Dataset entries
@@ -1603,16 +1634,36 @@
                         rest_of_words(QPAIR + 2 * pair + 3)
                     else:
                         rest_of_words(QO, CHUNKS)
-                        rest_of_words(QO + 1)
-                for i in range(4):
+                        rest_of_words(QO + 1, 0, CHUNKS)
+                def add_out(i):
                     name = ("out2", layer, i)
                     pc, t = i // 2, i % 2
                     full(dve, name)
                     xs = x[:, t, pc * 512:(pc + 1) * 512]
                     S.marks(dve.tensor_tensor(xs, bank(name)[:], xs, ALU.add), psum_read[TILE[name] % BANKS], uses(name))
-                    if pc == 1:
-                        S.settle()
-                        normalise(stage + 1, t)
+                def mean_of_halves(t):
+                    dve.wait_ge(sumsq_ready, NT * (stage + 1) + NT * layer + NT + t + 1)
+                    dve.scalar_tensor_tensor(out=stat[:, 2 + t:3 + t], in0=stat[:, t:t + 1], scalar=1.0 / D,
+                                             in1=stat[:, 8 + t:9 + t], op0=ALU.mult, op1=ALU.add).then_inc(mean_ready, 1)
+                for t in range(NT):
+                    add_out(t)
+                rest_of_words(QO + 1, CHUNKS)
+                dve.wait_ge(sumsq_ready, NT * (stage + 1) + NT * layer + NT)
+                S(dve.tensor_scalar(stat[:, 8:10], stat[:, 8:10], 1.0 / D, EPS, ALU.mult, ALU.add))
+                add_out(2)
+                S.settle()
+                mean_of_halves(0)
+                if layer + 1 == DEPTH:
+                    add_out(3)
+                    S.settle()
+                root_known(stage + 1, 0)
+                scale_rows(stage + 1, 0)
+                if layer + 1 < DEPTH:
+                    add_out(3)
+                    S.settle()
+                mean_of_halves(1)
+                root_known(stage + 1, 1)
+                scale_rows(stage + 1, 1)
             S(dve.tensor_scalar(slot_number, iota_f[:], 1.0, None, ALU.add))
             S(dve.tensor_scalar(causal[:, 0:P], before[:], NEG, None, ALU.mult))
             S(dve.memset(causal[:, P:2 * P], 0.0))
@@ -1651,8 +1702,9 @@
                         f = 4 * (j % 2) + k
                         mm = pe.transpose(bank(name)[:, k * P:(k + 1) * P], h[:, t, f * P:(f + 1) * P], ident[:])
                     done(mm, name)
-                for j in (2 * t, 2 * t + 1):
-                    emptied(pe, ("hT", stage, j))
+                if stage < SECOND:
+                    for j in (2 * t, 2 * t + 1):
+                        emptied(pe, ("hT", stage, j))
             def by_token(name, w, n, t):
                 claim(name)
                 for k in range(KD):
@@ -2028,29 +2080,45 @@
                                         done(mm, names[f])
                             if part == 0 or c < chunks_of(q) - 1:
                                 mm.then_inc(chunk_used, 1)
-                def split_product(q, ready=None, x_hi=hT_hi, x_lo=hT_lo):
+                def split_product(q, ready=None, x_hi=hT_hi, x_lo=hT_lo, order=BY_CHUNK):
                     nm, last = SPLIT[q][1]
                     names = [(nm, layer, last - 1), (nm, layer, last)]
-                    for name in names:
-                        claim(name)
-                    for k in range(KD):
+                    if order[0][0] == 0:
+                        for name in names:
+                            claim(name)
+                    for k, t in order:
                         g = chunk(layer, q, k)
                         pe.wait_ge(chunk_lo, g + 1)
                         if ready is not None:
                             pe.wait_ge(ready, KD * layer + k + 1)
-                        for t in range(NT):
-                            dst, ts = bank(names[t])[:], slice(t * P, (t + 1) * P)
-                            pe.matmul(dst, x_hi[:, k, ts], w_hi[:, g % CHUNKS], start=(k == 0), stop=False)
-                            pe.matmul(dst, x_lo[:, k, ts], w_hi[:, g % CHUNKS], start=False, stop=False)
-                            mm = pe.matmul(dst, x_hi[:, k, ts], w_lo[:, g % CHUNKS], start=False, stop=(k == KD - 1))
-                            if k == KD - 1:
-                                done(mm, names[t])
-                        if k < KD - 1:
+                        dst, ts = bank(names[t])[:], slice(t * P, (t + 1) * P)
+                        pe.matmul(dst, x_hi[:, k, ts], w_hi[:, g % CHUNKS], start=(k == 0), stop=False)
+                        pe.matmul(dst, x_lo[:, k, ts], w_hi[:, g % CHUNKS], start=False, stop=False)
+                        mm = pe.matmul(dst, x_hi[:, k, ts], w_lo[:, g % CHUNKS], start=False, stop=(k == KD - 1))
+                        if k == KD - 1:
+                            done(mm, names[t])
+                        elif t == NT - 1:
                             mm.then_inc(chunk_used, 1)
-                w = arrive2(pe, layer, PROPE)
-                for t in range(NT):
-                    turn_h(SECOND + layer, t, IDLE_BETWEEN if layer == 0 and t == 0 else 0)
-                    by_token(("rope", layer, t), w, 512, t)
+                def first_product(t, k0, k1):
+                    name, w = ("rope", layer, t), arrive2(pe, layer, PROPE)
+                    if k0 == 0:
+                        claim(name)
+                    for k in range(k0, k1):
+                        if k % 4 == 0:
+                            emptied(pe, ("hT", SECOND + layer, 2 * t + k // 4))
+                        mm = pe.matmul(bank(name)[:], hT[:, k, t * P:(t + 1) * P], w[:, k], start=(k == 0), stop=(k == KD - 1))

WHAT IS EXPECTED ▸
What is the number of lines in the records above that include the word "last"? Reply with that number and nothing more.

EXERCISE RESPONSE ▸
2